### PROBLEM REQUIREMENTS
Count every line in the entries that contains "unit". Report that count alone.

### GIVEN RECORDS
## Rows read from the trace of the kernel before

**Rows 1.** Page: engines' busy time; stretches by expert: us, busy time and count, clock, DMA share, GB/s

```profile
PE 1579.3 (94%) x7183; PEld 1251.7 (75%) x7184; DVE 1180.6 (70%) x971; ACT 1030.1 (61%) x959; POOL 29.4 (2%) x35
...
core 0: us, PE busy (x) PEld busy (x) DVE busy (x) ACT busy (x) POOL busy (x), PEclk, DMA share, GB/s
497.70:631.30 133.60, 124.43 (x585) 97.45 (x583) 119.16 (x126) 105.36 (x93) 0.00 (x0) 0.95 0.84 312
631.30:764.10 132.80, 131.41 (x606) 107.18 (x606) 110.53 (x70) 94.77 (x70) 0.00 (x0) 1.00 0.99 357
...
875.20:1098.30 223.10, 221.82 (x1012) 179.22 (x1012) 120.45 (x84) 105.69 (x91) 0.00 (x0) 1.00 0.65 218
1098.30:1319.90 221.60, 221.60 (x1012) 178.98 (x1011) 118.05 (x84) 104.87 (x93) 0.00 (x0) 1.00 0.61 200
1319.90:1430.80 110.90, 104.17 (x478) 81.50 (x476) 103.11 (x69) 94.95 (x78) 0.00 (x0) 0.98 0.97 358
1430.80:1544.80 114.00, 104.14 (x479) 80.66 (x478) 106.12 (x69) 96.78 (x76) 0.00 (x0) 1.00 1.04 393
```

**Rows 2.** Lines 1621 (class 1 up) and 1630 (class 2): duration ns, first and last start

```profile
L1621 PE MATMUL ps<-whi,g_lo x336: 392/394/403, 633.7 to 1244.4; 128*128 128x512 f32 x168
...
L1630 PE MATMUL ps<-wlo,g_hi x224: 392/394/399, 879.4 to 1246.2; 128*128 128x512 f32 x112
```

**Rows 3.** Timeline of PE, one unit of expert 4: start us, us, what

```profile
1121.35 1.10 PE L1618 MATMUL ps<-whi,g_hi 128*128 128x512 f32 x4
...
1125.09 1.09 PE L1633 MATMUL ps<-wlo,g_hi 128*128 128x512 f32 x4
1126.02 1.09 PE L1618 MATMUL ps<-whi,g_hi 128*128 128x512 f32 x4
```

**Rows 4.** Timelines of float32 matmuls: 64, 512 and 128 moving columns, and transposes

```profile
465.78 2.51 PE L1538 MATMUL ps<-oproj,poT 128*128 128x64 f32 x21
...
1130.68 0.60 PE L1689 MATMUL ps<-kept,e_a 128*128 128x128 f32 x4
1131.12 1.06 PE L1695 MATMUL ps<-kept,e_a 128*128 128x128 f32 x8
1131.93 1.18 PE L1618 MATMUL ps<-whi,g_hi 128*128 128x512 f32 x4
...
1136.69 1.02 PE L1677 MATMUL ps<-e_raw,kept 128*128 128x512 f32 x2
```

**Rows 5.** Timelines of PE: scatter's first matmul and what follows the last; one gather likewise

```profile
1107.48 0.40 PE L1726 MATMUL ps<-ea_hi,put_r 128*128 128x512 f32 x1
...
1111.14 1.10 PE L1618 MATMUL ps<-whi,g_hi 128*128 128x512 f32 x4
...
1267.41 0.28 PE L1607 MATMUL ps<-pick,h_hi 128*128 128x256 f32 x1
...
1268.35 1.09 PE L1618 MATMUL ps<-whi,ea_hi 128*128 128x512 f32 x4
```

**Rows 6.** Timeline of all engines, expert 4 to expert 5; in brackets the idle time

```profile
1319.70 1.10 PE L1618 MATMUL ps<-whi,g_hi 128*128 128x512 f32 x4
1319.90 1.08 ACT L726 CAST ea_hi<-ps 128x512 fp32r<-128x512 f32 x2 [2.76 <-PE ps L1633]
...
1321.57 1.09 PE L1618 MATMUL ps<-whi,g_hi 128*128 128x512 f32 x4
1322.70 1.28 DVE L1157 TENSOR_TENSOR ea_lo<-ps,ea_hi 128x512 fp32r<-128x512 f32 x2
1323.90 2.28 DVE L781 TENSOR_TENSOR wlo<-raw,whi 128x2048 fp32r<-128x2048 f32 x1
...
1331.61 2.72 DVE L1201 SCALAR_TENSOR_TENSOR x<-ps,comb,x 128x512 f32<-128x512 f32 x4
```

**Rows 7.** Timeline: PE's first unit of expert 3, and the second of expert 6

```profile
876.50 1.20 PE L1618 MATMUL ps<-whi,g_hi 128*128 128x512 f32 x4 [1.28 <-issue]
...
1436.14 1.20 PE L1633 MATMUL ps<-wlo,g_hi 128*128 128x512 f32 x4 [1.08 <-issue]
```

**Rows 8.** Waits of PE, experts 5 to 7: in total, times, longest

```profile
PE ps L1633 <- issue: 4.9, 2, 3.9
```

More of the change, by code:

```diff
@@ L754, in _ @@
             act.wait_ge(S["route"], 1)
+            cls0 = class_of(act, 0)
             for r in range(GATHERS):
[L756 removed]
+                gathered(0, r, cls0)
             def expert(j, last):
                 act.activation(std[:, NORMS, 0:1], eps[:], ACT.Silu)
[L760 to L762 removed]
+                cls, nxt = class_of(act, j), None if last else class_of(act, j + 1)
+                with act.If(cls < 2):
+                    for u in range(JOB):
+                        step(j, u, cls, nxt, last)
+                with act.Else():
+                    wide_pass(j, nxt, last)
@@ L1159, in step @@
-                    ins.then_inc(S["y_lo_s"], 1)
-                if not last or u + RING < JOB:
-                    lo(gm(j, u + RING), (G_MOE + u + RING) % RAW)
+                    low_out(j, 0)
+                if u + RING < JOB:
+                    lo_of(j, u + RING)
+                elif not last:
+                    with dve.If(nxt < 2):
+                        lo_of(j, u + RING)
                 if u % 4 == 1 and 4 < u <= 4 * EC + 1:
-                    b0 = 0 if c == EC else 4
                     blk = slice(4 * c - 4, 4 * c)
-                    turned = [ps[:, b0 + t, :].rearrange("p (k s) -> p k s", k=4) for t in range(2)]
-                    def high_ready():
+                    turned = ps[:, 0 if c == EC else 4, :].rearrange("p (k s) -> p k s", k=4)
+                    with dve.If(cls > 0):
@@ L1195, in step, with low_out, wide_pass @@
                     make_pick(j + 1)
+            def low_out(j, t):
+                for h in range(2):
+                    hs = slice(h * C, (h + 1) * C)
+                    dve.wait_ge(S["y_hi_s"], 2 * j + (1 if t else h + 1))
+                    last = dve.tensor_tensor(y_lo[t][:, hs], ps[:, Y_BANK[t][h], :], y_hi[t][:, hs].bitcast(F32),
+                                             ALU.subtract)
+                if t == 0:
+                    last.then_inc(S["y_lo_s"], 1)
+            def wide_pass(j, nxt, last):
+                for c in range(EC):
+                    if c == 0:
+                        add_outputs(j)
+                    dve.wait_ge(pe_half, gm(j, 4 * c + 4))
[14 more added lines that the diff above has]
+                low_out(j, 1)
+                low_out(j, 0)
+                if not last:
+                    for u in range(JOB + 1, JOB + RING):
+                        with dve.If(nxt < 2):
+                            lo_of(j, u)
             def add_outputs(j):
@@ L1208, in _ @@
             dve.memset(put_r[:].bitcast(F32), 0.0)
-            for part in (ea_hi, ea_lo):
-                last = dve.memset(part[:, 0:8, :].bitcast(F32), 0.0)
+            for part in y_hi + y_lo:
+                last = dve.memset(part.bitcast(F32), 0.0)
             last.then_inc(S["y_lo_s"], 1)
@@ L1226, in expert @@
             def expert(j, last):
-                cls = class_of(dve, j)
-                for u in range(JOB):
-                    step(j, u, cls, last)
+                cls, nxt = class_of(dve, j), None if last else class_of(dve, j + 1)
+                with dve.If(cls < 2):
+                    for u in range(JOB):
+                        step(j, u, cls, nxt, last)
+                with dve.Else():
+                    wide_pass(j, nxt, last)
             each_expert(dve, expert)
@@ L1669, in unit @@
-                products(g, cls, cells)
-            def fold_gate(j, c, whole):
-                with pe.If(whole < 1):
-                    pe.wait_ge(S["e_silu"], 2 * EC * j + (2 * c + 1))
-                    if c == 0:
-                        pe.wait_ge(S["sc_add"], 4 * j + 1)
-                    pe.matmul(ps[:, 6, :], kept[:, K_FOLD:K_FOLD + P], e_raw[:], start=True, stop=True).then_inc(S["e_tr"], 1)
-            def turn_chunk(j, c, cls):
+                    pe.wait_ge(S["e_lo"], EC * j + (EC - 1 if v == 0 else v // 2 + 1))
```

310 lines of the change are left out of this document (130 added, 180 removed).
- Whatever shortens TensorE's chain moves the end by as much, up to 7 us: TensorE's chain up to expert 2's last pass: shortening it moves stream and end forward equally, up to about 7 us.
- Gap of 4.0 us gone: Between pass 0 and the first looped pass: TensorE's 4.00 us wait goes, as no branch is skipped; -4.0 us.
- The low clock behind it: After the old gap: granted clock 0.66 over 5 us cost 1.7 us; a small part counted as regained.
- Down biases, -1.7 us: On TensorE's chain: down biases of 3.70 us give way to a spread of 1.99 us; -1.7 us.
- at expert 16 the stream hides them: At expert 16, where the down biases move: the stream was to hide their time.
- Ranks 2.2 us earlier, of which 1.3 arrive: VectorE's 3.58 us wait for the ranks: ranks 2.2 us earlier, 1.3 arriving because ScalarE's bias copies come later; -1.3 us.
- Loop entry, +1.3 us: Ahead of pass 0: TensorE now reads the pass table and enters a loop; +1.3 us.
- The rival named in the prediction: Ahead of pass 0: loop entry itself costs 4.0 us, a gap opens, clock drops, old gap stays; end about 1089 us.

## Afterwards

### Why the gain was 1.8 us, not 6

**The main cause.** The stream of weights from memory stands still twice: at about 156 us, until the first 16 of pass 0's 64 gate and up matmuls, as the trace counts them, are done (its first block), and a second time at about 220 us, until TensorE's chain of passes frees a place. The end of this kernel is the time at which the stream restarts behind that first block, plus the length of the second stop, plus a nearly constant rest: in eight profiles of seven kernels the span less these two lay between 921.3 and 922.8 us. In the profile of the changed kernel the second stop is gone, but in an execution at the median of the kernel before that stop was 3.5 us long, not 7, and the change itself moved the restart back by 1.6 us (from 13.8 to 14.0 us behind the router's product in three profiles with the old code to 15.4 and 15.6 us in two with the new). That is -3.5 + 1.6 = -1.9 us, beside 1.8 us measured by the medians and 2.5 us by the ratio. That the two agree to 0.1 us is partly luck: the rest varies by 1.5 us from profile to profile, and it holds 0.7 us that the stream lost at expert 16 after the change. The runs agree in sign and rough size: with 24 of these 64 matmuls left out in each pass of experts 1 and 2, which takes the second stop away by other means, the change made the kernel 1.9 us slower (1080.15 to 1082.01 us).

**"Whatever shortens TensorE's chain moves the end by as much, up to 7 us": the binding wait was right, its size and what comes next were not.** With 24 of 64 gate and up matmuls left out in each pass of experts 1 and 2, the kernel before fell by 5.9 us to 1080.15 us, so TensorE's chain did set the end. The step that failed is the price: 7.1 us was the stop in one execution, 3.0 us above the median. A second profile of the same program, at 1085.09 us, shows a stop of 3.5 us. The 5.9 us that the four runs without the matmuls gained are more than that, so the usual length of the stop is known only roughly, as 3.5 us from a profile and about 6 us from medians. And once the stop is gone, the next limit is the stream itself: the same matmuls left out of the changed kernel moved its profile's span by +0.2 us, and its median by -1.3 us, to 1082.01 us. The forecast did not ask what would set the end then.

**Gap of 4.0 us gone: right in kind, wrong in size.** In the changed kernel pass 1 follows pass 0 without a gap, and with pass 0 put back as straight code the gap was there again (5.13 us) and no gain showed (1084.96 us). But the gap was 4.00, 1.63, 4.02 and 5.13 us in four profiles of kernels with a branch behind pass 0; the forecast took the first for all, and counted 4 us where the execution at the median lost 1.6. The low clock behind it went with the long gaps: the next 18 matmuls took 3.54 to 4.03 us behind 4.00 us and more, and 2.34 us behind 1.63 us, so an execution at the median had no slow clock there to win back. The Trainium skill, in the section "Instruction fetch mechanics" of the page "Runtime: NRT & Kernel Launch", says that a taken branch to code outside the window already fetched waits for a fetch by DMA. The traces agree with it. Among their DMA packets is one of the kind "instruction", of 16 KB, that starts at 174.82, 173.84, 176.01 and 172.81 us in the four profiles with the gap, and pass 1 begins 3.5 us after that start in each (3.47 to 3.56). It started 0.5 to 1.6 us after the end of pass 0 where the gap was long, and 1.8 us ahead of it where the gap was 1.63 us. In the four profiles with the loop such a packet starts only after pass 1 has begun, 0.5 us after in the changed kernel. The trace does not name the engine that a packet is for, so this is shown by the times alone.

### ANSWER TO THIS EXERCISE
3